-------- INFORMATION SHOWN
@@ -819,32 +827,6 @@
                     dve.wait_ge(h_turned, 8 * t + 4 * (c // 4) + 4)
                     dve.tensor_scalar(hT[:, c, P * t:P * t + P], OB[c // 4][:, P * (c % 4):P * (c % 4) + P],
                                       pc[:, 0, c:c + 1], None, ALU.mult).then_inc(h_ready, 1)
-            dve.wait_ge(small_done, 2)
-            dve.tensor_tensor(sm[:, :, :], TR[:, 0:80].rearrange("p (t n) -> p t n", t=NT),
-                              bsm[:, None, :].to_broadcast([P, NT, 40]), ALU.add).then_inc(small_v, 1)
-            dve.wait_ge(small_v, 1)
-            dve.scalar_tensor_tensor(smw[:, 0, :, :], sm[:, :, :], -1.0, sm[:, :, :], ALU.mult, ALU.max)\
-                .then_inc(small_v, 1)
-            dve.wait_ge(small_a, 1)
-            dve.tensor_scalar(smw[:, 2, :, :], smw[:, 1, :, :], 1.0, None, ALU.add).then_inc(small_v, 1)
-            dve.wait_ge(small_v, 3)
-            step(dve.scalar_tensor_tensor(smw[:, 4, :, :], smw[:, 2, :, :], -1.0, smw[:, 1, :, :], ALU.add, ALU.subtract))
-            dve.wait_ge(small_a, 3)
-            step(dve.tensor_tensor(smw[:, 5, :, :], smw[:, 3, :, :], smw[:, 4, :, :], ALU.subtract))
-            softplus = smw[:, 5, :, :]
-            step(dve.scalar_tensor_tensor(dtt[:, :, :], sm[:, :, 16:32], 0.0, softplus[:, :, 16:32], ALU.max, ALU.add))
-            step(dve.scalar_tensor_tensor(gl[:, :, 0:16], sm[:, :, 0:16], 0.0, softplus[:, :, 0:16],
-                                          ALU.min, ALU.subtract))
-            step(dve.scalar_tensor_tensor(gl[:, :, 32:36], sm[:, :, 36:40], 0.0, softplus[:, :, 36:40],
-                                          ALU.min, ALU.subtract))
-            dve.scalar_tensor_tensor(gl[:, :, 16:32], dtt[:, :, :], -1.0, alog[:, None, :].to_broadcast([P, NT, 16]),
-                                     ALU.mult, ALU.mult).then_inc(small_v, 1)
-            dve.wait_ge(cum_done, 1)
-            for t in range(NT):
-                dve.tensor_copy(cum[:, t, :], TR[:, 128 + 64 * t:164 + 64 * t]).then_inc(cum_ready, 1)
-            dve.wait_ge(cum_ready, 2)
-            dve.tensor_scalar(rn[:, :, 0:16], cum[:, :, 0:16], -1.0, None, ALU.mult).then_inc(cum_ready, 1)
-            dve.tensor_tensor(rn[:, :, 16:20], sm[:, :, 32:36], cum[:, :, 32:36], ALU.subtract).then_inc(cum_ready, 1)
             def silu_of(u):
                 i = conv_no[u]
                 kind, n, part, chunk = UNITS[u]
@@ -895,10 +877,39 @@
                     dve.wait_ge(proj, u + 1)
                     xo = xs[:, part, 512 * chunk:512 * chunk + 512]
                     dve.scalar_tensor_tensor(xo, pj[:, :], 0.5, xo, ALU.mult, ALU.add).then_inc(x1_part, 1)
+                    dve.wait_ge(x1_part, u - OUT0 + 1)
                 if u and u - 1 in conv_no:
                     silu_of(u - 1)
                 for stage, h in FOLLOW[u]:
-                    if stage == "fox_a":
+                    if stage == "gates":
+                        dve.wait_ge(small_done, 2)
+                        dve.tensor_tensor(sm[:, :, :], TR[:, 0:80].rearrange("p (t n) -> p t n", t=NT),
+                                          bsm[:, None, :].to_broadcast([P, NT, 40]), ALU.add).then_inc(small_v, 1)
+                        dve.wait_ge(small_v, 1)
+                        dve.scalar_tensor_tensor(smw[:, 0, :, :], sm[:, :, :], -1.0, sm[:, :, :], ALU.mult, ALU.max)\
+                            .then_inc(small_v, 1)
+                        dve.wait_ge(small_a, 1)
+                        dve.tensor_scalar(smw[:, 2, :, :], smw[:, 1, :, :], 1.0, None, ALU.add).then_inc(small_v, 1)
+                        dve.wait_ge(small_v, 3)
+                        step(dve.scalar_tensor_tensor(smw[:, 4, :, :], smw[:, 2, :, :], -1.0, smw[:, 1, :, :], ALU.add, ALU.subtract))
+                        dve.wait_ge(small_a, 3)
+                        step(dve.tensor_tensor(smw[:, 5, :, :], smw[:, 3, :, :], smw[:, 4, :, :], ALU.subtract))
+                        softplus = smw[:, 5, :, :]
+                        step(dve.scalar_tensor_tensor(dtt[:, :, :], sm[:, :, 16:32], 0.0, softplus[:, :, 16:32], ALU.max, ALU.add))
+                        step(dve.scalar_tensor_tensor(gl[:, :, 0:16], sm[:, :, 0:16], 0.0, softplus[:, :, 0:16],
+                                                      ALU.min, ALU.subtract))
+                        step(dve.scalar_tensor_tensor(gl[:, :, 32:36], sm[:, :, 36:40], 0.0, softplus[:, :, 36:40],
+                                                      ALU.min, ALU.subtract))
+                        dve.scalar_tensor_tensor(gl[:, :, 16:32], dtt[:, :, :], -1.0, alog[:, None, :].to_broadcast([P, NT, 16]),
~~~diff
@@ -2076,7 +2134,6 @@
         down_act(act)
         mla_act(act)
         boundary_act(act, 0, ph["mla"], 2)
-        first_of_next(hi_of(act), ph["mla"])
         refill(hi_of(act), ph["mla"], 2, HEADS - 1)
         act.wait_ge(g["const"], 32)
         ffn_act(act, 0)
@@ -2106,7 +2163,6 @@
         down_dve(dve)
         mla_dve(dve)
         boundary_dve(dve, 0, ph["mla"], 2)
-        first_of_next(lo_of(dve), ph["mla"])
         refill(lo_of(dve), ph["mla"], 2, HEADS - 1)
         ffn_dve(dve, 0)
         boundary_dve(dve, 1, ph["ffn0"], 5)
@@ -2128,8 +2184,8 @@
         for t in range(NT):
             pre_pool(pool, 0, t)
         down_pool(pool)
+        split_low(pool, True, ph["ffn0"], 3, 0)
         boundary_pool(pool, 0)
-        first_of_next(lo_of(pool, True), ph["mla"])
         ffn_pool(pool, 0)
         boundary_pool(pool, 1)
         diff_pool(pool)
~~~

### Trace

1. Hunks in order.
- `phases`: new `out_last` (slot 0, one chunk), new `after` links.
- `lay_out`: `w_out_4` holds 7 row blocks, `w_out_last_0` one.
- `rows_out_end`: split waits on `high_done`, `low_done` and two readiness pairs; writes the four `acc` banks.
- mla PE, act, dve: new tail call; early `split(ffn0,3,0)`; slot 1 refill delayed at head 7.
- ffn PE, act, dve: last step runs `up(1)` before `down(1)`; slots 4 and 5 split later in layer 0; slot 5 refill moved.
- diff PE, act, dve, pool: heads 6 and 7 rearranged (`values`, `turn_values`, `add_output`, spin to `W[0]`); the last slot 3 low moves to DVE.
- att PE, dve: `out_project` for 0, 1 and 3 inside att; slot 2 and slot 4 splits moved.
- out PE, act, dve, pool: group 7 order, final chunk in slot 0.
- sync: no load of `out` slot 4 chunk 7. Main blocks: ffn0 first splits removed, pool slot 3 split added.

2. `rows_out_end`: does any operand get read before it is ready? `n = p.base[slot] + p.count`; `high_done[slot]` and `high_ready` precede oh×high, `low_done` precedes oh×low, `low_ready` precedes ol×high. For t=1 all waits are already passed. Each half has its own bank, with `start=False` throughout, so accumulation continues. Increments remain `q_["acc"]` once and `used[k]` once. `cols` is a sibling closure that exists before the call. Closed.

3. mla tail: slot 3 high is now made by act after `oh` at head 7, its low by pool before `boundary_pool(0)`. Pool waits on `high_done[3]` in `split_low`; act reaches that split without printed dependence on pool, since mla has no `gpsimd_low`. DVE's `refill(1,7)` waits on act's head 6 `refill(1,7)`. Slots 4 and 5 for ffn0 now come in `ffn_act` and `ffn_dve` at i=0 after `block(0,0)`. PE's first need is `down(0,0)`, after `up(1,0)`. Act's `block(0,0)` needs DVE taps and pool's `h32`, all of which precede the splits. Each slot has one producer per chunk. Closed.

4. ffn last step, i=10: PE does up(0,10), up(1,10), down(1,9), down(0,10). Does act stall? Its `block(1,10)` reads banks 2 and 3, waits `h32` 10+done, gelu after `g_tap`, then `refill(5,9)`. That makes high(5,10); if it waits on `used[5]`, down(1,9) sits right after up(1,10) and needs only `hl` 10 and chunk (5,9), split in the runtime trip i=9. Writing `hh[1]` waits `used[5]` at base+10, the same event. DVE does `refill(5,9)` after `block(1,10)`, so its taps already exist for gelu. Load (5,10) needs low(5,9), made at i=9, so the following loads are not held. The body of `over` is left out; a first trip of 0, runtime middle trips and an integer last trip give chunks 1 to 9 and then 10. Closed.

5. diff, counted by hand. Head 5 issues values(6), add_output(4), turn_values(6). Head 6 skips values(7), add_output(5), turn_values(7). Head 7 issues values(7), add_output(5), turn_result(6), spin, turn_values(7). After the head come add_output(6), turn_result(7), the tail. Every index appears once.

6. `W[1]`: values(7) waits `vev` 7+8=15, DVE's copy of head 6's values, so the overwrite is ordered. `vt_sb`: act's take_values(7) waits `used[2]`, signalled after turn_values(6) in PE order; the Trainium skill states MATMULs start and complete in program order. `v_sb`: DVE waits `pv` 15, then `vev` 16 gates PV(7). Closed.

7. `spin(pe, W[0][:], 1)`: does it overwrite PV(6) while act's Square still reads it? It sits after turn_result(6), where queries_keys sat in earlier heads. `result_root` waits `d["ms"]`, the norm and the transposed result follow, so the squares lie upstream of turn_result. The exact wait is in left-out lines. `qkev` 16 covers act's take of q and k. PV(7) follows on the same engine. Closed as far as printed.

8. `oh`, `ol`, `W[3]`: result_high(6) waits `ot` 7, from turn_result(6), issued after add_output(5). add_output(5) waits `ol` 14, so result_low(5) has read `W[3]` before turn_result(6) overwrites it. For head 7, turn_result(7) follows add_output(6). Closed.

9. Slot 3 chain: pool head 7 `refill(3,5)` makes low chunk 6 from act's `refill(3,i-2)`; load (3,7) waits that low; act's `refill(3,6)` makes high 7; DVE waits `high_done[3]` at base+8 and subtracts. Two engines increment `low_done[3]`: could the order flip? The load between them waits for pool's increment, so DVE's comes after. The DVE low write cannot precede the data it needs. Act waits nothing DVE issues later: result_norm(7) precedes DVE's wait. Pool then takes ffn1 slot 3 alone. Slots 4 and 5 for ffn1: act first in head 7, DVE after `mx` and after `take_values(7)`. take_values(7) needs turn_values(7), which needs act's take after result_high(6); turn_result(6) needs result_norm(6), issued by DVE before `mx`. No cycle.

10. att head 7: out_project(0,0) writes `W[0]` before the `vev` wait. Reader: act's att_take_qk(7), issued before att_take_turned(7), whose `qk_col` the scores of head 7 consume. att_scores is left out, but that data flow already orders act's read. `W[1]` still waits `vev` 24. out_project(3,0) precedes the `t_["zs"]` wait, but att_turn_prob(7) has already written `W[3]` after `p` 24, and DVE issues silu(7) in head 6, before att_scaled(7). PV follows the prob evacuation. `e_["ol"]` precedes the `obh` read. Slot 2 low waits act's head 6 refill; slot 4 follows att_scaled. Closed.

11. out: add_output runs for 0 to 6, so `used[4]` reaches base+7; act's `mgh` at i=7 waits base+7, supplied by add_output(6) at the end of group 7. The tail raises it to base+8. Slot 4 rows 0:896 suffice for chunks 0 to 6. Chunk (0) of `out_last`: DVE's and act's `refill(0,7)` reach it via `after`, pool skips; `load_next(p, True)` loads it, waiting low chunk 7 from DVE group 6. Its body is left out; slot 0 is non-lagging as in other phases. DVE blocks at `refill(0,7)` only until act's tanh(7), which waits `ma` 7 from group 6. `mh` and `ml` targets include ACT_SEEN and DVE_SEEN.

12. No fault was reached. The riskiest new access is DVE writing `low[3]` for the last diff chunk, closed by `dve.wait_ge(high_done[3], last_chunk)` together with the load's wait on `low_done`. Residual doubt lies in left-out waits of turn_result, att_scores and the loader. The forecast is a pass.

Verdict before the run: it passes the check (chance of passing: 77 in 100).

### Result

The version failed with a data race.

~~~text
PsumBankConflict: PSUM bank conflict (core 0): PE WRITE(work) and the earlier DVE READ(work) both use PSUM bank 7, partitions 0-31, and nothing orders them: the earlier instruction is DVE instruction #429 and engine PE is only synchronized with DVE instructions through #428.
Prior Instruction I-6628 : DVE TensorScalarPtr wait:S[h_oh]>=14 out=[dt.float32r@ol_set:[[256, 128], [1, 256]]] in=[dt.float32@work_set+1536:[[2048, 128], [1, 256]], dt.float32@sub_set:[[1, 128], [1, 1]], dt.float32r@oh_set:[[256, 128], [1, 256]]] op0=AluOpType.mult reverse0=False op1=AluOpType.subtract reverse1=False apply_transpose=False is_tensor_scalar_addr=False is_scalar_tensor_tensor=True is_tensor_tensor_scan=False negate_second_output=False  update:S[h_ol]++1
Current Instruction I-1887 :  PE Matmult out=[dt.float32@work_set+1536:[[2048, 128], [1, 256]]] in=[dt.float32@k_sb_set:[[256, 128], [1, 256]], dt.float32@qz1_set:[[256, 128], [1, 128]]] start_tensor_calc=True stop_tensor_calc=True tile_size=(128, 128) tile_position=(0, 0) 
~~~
----------------
= ABOUT THIS EXERCISE =
Count, in the listing above, every line that includes "once". The number is the whole answer.

= SOLUTION TO THIS PROBLEM =
2